◆ **WHAT YOU NEED TO DO**:
Every line of the material below, from the top through the line with "run before it;", should be reproduced exactly.
Content starts
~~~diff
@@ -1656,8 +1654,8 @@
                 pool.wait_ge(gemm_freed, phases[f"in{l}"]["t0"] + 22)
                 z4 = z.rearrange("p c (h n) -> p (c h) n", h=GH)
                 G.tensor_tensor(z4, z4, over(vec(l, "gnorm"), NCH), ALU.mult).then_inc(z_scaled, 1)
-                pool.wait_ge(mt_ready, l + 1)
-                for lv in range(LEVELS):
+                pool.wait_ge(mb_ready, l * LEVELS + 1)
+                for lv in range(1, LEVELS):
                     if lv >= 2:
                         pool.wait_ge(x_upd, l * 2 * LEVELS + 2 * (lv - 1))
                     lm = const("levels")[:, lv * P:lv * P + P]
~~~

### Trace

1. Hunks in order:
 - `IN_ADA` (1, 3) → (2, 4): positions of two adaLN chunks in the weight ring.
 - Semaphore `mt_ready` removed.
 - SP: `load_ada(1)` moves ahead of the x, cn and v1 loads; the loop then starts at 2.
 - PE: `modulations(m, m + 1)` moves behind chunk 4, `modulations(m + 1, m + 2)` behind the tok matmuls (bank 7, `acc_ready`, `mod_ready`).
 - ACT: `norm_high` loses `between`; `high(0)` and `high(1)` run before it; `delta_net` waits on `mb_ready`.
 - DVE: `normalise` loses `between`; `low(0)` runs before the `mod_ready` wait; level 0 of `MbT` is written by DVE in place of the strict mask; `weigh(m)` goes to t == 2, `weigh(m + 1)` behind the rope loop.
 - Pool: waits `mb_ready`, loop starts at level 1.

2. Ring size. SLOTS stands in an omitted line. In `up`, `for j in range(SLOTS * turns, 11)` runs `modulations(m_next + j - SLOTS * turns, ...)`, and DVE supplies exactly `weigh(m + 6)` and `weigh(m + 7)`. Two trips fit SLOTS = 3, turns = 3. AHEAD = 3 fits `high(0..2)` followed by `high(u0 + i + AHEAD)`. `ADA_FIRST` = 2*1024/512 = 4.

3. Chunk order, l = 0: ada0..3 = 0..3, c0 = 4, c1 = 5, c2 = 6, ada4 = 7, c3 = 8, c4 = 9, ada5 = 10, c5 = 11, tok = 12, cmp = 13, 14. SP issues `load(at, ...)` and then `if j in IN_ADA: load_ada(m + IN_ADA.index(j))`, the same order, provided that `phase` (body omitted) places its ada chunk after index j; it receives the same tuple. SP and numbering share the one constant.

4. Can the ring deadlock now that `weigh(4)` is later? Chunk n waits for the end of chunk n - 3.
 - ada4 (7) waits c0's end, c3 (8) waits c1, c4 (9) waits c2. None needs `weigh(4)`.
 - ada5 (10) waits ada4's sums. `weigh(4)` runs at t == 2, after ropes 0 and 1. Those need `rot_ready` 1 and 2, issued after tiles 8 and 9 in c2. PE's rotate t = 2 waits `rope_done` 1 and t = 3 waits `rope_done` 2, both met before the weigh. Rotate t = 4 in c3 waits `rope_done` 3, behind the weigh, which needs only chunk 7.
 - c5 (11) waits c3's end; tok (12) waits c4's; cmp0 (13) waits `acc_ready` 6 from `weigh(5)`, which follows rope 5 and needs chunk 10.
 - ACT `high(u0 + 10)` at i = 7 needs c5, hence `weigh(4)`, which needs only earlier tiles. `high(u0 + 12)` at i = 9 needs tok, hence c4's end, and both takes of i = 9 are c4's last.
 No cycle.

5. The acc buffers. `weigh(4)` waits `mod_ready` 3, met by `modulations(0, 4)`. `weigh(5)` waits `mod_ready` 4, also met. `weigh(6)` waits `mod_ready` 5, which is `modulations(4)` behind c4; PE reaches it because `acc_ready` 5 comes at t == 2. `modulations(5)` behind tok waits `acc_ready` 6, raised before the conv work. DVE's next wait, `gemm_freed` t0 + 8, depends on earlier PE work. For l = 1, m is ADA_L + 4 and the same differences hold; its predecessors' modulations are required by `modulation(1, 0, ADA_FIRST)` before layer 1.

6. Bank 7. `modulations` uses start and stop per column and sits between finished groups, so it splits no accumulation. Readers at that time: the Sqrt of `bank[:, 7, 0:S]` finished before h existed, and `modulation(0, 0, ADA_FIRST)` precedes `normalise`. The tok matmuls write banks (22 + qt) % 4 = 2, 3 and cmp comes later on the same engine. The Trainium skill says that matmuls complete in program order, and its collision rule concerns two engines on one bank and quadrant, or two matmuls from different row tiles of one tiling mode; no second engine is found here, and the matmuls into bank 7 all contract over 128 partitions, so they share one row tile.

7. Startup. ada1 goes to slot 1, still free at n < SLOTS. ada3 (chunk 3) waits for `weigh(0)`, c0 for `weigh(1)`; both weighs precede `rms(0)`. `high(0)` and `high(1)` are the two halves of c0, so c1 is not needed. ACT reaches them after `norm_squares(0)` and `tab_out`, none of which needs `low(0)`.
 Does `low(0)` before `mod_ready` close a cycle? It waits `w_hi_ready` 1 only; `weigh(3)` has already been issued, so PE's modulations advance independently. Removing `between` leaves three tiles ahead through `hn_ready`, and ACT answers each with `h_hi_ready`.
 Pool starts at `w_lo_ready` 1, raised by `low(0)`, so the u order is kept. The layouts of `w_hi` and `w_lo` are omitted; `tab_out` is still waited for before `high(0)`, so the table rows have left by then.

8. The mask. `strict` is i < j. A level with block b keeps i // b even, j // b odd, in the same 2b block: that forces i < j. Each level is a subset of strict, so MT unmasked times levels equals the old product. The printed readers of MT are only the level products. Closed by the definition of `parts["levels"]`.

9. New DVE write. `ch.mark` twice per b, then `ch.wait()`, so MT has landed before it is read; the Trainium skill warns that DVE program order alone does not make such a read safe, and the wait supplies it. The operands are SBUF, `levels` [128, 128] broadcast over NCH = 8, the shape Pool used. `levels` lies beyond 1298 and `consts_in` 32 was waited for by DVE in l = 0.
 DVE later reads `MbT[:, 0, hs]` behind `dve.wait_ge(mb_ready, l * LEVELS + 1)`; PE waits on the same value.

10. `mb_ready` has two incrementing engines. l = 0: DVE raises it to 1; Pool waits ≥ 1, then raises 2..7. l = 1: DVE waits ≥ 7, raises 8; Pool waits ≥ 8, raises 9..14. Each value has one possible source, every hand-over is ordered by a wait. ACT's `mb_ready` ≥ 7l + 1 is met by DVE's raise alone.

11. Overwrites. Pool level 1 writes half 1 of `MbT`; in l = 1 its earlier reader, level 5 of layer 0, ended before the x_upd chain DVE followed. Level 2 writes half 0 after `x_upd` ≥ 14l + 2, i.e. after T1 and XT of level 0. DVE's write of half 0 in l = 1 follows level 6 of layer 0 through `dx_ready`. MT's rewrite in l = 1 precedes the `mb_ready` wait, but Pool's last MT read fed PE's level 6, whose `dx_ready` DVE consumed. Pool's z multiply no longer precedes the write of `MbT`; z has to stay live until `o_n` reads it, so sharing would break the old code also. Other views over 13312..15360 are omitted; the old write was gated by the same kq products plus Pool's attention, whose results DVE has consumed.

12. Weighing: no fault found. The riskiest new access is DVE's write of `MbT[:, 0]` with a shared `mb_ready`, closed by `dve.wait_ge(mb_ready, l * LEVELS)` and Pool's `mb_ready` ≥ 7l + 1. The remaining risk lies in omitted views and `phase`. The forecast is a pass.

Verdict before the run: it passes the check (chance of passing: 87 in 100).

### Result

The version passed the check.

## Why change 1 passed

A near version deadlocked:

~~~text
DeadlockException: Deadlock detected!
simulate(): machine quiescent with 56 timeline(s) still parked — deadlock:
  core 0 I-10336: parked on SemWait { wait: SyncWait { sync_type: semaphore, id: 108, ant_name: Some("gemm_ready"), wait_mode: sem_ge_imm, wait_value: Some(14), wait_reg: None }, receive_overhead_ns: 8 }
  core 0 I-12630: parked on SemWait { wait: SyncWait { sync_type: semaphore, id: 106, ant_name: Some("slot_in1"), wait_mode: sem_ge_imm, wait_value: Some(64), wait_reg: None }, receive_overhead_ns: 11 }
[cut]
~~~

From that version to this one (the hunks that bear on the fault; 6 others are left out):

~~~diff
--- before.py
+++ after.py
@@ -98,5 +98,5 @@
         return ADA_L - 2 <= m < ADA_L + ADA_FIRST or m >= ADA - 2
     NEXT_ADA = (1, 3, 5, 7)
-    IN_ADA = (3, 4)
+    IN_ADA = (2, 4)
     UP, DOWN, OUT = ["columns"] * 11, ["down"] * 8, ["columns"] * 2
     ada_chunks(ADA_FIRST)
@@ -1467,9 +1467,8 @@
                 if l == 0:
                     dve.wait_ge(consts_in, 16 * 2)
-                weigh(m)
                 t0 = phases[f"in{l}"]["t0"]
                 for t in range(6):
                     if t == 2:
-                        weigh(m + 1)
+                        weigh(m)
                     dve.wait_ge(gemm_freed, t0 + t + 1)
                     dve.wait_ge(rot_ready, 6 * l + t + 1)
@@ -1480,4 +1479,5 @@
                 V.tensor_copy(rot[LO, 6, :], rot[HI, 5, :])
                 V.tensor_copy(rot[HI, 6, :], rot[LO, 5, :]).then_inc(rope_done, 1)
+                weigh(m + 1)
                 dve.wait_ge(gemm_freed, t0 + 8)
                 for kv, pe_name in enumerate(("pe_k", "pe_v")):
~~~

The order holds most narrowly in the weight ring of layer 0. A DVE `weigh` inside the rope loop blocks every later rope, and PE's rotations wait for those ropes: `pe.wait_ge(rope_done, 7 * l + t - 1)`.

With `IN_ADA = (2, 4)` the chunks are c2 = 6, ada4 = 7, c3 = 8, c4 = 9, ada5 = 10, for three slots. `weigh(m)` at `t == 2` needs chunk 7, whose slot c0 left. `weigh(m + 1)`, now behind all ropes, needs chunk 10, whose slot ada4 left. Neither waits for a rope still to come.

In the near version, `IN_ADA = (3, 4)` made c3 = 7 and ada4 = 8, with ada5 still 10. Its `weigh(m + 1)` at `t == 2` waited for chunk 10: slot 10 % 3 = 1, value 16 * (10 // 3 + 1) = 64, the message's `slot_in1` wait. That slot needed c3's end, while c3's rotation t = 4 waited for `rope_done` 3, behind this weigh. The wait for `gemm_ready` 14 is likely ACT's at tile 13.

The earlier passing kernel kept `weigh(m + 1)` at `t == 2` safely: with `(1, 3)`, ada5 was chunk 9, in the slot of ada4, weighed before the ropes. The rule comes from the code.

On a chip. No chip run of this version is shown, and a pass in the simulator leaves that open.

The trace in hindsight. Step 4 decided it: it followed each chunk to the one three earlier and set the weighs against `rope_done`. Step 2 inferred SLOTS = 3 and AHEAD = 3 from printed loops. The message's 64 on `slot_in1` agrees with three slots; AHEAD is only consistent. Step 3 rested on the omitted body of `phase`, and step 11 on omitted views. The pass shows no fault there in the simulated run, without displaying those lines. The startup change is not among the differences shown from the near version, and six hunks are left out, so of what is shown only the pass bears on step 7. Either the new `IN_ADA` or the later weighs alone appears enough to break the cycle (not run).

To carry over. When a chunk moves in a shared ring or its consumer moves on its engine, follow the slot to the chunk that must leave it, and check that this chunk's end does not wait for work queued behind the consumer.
Content ends
◆ **FINISHED EXERCISE**:
~~~diff
@@ -1656,8 +1654,8 @@
                 pool.wait_ge(gemm_freed, phases[f"in{l}"]["t0"] + 22)
                 z4 = z.rearrange("p c (h n) -> p (c h) n", h=GH)
                 G.tensor_tensor(z4, z4, over(vec(l, "gnorm"), NCH), ALU.mult).then_inc(z_scaled, 1)
-                pool.wait_ge(mt_ready, l + 1)
-                for lv in range(LEVELS):
+                pool.wait_ge(mb_ready, l * LEVELS + 1)
+                for lv in range(1, LEVELS):
                     if lv >= 2:
                         pool.wait_ge(x_upd, l * 2 * LEVELS + 2 * (lv - 1))
                     lm = const("levels")[:, lv * P:lv * P + P]
~~~

### Trace

1. Hunks in order:
 - `IN_ADA` (1, 3) → (2, 4): positions of two adaLN chunks in the weight ring.
 - Semaphore `mt_ready` removed.
 - SP: `load_ada(1)` moves ahead of the x, cn and v1 loads; the loop then starts at 2.
 - PE: `modulations(m, m + 1)` moves behind chunk 4, `modulations(m + 1, m + 2)` behind the tok matmuls (bank 7, `acc_ready`, `mod_ready`).
 - ACT: `norm_high` loses `between`; `high(0)` and `high(1)` run before it; `delta_net` waits on `mb_ready`.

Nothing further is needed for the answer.